• YOUR OBJECTIVE
Report all lines of the data below that hold the word "banks".

(Items from a data source)
=== Begin Enclosure ===

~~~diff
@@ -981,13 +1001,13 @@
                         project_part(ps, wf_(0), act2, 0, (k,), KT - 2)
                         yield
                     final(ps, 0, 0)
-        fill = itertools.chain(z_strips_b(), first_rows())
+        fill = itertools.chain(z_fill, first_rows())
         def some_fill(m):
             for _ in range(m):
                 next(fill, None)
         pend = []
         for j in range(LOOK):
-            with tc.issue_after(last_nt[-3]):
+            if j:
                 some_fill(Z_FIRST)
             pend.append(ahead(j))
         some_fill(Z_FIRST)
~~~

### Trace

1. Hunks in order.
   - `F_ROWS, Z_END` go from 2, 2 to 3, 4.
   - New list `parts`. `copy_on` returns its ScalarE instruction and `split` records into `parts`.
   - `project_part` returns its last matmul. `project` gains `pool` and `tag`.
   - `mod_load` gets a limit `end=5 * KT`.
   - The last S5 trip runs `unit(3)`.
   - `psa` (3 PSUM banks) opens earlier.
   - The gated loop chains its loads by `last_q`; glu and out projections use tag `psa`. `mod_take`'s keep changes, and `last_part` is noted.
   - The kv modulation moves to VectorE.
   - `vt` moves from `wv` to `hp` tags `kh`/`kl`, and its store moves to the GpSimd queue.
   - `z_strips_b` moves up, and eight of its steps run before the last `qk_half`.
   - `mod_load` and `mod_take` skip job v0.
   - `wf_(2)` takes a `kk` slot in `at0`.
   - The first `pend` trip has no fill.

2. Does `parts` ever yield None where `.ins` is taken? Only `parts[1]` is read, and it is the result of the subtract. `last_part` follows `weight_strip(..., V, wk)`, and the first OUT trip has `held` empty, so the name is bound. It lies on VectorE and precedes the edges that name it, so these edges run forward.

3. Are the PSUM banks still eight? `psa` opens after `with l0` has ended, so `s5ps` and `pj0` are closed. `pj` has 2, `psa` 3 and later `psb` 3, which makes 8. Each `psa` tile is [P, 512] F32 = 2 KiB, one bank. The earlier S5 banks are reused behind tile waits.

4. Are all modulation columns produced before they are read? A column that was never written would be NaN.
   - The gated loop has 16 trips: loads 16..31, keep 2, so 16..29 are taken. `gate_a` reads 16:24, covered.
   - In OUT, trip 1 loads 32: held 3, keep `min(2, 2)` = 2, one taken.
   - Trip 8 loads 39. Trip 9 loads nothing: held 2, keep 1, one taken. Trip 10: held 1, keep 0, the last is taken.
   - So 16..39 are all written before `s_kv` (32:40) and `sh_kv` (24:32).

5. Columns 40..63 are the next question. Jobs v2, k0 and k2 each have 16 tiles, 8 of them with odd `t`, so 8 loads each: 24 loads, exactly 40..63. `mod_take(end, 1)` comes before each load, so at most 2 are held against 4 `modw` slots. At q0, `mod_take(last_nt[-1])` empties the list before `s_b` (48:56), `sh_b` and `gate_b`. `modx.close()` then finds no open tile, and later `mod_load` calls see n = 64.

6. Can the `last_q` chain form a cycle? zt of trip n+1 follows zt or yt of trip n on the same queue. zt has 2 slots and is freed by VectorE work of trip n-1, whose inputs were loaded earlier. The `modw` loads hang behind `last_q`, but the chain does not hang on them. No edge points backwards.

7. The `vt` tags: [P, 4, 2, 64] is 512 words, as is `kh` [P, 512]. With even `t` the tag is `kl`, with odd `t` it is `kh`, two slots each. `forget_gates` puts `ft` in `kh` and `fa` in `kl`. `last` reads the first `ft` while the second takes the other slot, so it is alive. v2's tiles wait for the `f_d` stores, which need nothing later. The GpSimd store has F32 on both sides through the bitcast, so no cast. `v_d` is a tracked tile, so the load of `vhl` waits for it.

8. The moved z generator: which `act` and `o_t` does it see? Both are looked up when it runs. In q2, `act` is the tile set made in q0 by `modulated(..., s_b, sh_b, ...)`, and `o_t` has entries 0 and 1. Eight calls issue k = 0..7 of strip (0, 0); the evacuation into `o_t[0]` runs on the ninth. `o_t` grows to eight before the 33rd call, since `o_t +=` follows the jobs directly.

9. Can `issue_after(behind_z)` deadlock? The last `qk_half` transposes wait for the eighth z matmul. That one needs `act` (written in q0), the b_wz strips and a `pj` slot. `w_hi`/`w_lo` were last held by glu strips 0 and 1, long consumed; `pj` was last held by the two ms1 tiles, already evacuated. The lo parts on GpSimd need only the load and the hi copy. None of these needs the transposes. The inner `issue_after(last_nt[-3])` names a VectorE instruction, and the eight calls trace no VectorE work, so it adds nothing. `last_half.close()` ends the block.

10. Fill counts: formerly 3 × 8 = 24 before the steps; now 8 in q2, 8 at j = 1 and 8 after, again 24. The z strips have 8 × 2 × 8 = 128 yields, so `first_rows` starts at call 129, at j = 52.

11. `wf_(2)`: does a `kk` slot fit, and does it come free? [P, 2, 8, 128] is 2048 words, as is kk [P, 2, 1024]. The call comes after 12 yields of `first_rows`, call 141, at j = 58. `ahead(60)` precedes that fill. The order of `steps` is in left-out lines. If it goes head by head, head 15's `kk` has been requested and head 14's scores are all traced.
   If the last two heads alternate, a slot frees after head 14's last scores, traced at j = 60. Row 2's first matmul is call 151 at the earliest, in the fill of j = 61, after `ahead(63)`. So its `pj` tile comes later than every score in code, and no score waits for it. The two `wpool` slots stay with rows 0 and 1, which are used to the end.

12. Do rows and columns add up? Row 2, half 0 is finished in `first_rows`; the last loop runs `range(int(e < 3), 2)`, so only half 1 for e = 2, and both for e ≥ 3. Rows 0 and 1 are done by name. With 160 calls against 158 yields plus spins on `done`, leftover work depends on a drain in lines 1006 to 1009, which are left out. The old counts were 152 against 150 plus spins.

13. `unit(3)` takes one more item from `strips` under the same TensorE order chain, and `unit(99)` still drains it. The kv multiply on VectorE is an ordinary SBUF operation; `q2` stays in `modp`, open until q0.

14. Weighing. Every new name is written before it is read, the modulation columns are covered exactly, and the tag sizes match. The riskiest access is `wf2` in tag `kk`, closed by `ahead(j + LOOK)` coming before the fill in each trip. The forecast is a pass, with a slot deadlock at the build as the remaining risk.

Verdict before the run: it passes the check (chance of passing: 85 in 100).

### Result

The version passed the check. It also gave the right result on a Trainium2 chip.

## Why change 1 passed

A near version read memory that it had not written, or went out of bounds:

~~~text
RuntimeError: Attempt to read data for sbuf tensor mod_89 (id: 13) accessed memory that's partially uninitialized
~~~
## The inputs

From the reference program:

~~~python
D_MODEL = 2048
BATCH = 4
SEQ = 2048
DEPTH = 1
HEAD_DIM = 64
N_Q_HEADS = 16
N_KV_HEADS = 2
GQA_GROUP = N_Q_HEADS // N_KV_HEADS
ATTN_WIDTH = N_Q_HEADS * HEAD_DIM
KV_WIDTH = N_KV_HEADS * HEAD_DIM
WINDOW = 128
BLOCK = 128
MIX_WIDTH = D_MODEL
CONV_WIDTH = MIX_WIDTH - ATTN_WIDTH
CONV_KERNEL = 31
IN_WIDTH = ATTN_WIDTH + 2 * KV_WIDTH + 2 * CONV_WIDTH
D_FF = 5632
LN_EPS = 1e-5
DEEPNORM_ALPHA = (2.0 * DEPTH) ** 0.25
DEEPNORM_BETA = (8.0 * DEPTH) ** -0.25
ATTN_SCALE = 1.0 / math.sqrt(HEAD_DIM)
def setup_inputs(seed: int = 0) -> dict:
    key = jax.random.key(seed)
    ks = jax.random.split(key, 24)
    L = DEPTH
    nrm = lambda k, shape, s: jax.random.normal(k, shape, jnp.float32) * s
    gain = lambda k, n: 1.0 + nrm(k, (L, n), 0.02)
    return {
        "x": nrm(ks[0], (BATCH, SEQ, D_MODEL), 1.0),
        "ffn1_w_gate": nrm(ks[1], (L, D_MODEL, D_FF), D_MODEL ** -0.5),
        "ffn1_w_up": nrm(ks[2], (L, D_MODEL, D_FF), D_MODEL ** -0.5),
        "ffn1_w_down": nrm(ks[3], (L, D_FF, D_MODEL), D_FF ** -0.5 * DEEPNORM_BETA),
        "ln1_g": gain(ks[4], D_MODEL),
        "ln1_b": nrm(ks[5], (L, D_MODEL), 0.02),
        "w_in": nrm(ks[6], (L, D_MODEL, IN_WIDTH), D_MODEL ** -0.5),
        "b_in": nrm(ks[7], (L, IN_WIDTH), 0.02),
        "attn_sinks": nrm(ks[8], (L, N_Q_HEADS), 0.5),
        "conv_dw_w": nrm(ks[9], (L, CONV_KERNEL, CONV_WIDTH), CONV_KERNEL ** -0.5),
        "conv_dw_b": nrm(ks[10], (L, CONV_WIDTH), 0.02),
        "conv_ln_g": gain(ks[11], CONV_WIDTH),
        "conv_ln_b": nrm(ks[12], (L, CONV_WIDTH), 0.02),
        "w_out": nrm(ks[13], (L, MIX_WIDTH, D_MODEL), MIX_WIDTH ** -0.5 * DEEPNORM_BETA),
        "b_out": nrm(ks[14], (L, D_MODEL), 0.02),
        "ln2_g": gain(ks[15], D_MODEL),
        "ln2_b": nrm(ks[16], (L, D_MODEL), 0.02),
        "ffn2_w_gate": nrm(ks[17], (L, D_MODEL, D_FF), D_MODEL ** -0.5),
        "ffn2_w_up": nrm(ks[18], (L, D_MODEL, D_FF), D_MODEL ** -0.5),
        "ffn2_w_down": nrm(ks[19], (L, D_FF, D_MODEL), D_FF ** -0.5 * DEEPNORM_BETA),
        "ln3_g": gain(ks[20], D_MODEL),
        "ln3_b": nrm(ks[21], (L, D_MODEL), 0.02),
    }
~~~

=== End Enclosure ===

• THE ANSWER
   - `psa` (3 PSUM banks) opens earlier.
3. Are the PSUM banks still eight? `psa` opens after `with l0` has ended, so `s5ps` and `pj0` are closed. `pj` has 2, `psa` 3 and later `psb` 3, which makes 8. Each `psa` tile is [P, 512] F32 = 2 KiB, one bank. The earlier S5 banks are reused behind tile waits.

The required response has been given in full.